> [Work instruction]: Below are lines of data; restate word for word those running from the line containing "wh, wl = ws[i]" to the line containing "L, f, gi, m)", inclusive, and no others.

+++ Materials provided

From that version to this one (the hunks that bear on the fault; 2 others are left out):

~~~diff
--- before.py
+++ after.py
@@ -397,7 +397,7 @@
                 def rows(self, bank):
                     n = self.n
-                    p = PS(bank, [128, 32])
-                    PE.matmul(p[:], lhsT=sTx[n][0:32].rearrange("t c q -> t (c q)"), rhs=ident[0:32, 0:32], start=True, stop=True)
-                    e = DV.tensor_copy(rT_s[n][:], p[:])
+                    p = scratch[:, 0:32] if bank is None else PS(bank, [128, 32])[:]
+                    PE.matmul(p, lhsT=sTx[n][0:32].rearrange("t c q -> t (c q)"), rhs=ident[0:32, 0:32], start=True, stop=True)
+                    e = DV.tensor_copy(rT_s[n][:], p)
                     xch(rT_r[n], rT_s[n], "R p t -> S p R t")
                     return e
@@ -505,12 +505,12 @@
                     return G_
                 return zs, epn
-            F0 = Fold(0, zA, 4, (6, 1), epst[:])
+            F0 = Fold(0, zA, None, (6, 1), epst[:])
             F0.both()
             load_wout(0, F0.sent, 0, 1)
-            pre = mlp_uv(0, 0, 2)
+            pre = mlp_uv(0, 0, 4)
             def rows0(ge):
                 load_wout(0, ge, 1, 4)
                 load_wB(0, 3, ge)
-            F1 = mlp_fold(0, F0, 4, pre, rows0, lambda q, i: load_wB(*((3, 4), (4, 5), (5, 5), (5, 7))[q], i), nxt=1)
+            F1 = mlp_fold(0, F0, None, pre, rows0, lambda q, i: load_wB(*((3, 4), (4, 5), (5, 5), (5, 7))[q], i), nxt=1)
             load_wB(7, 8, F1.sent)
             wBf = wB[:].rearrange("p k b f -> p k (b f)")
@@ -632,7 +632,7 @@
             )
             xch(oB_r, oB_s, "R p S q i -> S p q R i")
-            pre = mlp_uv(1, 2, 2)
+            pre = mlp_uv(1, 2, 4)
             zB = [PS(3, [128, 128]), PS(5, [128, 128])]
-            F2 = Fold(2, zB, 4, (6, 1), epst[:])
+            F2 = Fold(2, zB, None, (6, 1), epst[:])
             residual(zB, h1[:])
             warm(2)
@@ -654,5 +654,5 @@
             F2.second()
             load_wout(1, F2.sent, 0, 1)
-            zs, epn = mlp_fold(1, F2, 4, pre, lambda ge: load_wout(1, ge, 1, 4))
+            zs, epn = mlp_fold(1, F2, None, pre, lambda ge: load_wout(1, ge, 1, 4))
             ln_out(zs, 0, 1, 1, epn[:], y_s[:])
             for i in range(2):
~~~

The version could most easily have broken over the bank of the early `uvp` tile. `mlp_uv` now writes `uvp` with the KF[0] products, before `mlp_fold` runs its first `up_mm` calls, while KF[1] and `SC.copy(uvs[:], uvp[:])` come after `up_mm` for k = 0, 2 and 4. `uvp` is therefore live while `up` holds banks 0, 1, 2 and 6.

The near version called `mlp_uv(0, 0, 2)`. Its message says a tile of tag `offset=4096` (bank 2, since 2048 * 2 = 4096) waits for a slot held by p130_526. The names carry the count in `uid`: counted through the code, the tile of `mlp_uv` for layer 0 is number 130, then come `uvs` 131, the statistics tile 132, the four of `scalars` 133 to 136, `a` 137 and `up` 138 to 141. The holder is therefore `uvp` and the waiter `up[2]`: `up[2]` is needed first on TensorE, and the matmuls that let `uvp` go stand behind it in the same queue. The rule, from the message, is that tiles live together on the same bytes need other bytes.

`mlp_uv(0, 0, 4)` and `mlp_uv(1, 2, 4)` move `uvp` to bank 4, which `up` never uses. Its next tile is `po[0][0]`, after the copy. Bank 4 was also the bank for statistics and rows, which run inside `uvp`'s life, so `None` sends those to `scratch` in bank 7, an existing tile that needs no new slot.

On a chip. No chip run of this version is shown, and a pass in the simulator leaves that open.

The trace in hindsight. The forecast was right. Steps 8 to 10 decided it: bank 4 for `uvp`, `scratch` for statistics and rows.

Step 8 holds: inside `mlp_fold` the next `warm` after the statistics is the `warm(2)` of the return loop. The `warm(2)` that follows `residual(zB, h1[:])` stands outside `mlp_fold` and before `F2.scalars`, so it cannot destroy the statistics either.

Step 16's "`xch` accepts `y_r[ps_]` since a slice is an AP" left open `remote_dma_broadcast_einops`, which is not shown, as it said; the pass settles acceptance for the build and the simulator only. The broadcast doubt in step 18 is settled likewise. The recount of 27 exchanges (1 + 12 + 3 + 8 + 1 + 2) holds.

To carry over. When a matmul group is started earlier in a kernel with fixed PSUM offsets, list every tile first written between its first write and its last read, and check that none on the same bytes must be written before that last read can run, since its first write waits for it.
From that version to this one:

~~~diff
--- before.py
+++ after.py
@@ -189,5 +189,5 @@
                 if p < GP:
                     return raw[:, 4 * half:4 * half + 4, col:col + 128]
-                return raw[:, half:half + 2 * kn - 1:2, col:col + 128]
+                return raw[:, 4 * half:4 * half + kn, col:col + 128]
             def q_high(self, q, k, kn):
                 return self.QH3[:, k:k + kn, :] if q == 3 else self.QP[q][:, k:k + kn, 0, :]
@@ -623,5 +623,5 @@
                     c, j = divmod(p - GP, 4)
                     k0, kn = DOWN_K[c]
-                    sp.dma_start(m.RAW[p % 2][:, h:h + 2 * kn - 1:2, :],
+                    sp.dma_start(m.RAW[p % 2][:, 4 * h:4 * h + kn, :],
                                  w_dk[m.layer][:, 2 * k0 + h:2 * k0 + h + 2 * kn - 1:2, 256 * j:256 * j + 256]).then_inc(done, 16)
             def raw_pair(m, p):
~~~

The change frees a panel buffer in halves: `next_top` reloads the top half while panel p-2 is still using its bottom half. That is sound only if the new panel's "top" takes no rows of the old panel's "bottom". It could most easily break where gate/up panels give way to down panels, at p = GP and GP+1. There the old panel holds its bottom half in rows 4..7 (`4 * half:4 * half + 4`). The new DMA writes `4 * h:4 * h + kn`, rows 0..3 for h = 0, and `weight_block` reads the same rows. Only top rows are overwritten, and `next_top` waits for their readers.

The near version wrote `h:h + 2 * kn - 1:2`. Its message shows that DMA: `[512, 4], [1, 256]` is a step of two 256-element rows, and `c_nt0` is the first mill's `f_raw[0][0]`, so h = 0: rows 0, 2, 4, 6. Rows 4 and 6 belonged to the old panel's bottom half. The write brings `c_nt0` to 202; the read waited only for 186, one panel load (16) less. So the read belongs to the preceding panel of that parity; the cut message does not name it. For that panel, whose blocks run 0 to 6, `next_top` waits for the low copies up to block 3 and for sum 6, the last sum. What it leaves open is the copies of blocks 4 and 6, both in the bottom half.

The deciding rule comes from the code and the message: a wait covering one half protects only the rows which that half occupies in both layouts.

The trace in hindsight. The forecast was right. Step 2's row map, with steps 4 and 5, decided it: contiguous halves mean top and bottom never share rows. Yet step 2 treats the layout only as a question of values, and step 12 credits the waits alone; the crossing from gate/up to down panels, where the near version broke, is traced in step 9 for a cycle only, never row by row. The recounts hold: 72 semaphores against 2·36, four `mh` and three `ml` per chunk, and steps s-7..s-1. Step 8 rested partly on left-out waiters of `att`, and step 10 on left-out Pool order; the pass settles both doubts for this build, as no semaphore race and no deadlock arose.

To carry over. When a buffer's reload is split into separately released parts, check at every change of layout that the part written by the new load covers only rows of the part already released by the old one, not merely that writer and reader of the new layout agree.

++++++
+++ Materials provided

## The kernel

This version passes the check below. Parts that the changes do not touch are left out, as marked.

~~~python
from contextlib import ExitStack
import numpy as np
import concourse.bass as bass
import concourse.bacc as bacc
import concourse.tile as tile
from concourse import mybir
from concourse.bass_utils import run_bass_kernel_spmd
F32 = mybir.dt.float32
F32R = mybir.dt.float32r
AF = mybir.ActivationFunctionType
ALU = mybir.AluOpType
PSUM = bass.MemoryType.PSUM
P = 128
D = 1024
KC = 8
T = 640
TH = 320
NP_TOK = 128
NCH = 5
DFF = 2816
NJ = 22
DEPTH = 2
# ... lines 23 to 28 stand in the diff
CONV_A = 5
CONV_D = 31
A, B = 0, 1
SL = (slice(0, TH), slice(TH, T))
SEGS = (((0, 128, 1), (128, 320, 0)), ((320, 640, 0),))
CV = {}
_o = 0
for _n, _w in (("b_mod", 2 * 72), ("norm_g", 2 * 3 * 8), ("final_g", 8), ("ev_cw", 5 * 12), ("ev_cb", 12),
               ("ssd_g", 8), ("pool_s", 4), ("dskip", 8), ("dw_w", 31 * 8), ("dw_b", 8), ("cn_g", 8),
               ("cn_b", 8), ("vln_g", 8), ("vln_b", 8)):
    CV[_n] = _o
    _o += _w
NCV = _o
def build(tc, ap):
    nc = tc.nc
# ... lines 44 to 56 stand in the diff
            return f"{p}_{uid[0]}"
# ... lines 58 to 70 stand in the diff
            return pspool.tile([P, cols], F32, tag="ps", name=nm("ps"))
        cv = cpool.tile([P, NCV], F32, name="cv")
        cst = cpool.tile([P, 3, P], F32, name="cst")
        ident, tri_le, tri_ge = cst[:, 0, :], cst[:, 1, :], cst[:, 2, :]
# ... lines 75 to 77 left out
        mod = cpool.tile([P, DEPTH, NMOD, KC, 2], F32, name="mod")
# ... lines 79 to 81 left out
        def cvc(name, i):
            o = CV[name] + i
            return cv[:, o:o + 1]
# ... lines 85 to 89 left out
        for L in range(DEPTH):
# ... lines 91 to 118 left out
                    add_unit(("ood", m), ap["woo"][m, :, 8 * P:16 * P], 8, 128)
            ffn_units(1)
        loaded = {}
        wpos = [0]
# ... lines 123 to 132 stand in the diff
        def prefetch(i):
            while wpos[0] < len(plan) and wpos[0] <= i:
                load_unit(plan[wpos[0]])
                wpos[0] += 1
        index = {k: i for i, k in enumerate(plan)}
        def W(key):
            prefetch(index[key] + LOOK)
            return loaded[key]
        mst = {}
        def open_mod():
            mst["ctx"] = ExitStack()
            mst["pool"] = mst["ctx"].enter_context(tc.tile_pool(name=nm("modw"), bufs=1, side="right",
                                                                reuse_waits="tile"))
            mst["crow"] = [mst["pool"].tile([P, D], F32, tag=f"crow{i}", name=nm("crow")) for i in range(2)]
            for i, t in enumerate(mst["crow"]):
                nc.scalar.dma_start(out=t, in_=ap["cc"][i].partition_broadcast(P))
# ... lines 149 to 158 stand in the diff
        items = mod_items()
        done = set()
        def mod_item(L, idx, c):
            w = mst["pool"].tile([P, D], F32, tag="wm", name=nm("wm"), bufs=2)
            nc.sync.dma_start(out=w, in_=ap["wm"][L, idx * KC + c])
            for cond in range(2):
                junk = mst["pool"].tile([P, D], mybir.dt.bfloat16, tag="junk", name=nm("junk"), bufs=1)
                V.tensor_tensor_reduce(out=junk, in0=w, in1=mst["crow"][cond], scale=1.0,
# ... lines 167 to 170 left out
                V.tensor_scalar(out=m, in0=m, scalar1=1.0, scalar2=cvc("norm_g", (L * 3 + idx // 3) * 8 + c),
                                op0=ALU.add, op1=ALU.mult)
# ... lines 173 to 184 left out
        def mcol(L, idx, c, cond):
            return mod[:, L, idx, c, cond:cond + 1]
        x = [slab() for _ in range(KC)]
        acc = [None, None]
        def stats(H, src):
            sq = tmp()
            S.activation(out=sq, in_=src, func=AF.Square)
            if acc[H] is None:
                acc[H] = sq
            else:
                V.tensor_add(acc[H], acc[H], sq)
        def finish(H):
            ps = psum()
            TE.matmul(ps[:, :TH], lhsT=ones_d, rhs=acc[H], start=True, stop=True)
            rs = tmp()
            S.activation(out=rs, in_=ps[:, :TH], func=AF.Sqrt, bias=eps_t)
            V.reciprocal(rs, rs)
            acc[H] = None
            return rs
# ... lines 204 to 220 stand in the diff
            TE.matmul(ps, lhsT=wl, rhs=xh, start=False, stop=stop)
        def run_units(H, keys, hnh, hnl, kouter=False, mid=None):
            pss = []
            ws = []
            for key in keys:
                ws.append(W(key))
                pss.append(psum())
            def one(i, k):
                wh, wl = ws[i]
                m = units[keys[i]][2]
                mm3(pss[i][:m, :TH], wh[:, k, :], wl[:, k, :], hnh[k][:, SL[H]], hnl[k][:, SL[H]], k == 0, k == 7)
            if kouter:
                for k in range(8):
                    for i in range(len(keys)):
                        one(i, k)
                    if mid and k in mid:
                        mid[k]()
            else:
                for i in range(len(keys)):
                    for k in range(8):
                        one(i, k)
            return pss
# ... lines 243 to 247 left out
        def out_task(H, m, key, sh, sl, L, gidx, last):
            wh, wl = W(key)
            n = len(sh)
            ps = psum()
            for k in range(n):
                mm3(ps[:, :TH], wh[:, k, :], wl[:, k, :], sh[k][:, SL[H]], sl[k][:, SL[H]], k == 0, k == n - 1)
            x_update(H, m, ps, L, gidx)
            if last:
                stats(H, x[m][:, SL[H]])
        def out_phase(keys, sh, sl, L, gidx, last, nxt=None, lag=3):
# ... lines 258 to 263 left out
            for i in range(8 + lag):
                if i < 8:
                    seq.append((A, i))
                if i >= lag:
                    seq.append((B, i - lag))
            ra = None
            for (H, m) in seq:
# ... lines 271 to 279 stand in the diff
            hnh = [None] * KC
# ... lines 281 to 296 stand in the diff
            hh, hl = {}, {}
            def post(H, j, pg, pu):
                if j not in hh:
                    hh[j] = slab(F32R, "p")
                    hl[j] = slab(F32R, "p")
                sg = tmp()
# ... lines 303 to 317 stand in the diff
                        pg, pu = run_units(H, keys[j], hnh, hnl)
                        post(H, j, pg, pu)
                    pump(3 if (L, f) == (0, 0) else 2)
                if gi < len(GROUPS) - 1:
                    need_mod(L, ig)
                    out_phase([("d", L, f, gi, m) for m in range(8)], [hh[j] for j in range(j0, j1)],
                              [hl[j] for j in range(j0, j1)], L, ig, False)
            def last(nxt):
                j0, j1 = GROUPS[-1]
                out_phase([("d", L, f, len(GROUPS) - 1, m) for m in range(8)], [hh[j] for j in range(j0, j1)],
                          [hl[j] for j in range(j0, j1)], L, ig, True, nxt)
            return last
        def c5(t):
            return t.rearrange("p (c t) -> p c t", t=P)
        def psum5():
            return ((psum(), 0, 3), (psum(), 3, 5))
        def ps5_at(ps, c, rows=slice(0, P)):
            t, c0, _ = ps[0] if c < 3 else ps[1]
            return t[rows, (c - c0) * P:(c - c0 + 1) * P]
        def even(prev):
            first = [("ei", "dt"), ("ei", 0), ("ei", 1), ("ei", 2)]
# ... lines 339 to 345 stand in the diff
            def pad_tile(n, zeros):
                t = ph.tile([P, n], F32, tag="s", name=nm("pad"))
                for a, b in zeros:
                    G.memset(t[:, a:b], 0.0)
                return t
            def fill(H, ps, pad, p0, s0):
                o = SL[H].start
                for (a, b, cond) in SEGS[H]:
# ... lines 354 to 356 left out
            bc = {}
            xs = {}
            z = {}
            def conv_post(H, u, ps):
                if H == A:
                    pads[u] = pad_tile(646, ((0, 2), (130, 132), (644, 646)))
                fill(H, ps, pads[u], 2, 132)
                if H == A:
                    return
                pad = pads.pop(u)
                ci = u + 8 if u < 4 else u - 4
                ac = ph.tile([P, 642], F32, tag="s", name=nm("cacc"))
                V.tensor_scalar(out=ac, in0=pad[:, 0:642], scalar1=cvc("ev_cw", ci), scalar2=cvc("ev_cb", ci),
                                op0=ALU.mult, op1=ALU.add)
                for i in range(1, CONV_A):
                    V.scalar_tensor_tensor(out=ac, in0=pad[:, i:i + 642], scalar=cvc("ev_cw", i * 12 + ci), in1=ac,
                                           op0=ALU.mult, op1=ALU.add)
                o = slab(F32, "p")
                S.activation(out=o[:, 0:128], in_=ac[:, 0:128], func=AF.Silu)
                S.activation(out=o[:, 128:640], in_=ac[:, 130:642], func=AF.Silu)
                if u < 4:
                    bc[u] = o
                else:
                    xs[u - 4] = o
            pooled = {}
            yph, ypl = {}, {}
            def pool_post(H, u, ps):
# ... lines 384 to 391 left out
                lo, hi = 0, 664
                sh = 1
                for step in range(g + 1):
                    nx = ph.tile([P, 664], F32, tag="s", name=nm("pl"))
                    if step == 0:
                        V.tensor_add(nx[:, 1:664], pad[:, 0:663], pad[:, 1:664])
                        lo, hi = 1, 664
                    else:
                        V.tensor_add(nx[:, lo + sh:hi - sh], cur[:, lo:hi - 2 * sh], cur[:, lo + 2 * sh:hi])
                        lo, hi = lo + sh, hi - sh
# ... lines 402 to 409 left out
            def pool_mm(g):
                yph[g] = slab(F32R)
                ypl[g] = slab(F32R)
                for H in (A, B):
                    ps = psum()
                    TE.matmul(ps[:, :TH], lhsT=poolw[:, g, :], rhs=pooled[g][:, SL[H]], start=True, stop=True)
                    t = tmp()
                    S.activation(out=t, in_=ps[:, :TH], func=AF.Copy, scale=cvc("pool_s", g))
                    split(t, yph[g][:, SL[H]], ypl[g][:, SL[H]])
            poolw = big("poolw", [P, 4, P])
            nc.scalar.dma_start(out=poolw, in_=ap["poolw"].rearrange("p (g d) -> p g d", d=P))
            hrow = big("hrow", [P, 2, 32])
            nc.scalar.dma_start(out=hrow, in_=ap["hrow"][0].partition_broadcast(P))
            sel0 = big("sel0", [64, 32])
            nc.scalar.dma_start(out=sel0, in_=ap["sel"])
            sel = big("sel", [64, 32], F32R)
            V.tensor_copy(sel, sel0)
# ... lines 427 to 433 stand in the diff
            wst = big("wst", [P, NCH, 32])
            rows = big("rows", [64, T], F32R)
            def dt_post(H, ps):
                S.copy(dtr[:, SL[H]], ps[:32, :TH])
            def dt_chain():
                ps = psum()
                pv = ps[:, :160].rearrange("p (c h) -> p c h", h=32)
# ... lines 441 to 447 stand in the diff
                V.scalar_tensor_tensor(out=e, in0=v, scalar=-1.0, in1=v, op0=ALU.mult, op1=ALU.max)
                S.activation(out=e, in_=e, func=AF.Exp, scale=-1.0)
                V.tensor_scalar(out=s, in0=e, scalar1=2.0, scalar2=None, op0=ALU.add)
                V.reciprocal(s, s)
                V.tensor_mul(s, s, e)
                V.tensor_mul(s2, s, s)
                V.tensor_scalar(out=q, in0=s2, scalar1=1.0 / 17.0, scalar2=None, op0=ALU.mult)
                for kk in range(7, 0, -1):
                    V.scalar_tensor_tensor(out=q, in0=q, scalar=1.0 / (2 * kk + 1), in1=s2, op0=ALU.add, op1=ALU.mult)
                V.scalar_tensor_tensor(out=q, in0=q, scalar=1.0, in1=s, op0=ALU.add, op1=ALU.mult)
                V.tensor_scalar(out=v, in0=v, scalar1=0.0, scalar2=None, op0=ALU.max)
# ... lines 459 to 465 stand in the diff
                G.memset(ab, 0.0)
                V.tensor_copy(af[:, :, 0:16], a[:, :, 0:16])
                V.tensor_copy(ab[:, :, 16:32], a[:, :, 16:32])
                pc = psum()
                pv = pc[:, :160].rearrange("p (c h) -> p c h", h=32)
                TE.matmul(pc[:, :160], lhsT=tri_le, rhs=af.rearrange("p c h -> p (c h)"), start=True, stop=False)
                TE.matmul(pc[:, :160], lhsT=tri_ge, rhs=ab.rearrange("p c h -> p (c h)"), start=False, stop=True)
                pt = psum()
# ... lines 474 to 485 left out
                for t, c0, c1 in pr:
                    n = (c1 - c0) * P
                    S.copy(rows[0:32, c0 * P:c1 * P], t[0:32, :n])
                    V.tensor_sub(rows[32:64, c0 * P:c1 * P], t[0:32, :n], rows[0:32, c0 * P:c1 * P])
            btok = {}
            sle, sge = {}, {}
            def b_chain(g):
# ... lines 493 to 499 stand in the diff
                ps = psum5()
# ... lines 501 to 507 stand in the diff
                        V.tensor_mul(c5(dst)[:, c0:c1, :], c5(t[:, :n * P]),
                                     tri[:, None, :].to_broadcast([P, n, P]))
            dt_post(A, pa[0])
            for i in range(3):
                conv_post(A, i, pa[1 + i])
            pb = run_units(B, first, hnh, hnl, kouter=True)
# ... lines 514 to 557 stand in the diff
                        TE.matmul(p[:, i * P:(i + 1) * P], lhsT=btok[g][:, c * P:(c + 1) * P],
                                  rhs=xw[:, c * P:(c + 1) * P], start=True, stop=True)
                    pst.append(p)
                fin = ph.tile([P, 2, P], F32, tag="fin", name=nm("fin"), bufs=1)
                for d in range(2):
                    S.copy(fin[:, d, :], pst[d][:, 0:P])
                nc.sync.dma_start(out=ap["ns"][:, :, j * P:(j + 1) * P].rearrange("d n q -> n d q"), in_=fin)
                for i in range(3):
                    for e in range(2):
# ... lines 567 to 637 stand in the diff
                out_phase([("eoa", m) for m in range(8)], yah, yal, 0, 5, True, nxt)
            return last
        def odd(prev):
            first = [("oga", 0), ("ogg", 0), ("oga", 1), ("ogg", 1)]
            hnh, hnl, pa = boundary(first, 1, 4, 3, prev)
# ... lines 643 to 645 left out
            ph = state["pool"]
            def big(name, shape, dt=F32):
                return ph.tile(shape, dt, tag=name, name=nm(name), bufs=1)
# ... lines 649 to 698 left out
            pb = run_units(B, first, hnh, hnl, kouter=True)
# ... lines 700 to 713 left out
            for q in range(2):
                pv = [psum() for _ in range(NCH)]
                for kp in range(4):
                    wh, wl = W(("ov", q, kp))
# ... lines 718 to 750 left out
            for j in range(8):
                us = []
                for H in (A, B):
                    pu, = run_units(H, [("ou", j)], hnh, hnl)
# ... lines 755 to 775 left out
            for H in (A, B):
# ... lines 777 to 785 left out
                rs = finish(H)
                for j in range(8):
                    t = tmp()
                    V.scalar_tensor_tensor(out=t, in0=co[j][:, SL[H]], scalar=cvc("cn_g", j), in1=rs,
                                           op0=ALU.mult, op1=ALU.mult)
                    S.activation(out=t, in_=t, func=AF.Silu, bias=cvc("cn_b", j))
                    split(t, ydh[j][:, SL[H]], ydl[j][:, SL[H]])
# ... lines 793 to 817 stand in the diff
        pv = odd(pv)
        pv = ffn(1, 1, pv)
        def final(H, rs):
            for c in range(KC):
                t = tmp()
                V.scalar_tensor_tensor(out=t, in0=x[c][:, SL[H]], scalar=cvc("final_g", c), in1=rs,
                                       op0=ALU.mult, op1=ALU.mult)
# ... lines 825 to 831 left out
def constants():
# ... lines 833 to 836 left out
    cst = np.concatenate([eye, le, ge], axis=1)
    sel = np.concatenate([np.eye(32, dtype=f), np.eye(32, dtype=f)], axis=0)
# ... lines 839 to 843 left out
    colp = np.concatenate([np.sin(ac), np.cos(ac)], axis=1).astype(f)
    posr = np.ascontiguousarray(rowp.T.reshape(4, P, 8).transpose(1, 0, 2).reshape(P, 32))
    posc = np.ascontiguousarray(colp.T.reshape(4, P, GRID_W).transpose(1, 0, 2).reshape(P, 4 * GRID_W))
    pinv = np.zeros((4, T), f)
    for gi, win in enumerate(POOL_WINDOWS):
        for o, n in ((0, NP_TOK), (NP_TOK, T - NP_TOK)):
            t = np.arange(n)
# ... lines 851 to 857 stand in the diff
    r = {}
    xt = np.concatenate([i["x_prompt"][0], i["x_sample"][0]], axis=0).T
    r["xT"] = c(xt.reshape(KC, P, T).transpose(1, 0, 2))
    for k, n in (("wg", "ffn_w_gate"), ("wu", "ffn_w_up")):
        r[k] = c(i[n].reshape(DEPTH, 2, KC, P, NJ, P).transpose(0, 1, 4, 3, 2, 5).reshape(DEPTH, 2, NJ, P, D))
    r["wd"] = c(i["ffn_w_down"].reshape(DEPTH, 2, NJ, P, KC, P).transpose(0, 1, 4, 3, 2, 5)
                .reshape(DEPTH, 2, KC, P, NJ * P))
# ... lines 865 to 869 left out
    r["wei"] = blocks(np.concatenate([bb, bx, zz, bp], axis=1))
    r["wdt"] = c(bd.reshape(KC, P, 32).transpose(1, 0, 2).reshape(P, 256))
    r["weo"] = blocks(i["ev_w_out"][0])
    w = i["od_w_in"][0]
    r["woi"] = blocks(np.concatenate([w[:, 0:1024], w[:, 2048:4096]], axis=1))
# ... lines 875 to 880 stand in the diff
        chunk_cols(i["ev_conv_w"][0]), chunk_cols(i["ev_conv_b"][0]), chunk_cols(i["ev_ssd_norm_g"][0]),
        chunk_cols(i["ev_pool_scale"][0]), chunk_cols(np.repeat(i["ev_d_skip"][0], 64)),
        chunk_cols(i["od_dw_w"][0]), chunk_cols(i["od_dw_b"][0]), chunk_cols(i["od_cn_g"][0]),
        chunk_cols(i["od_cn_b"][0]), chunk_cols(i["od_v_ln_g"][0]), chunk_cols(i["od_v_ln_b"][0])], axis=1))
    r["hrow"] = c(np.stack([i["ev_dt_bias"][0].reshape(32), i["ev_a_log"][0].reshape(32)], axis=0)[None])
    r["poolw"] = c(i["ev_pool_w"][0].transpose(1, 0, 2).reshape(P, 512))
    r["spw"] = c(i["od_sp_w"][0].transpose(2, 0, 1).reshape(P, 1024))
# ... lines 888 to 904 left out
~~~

++++++

> [Answer box]:
                wh, wl = ws[i]
                m = units[keys[i]][2]
                mm3(pss[i][:m, :TH], wh[:, k, :], wl[:, k, :], hnh[k][:, SL[H]], hnl[k][:, SL[H]], k == 0, k == 7)
            if kouter:
                for k in range(8):
                    for i in range(len(keys)):
                        one(i, k)
                    if mid and k in mid:
                        mid[k]()
            else:
                for i in range(len(keys)):
                    for k in range(8):
                        one(i, k)
            return pss
# ... lines 243 to 247 left out
        def out_task(H, m, key, sh, sl, L, gidx, last):
            wh, wl = W(key)
            n = len(sh)
            ps = psum()
            for k in range(n):
                mm3(ps[:, :TH], wh[:, k, :], wl[:, k, :], sh[k][:, SL[H]], sl[k][:, SL[H]], k == 0, k == n - 1)
            x_update(H, m, ps, L, gidx)
            if last:
                stats(H, x[m][:, SL[H]])
        def out_phase(keys, sh, sl, L, gidx, last, nxt=None, lag=3):
# ... lines 258 to 263 left out
            for i in range(8 + lag):
                if i < 8:
                    seq.append((A, i))
                if i >= lag:
                    seq.append((B, i - lag))
            ra = None
            for (H, m) in seq:
# ... lines 271 to 279 stand in the diff
            hnh = [None] * KC
# ... lines 281 to 296 stand in the diff
            hh, hl = {}, {}
            def post(H, j, pg, pu):
                if j not in hh:
                    hh[j] = slab(F32R, "p")
                    hl[j] = slab(F32R, "p")
                sg = tmp()
# ... lines 303 to 317 stand in the diff
                        pg, pu = run_units(H, keys[j], hnh, hnl)
                        post(H, j, pg, pu)
                    pump(3 if (L, f) == (0, 0) else 2)
                if gi < len(GROUPS) - 1:
                    need_mod(L, ig)
                    out_phase([("d", L, f, gi, m) for m in range(8)], [hh[j] for j in range(j0, j1)],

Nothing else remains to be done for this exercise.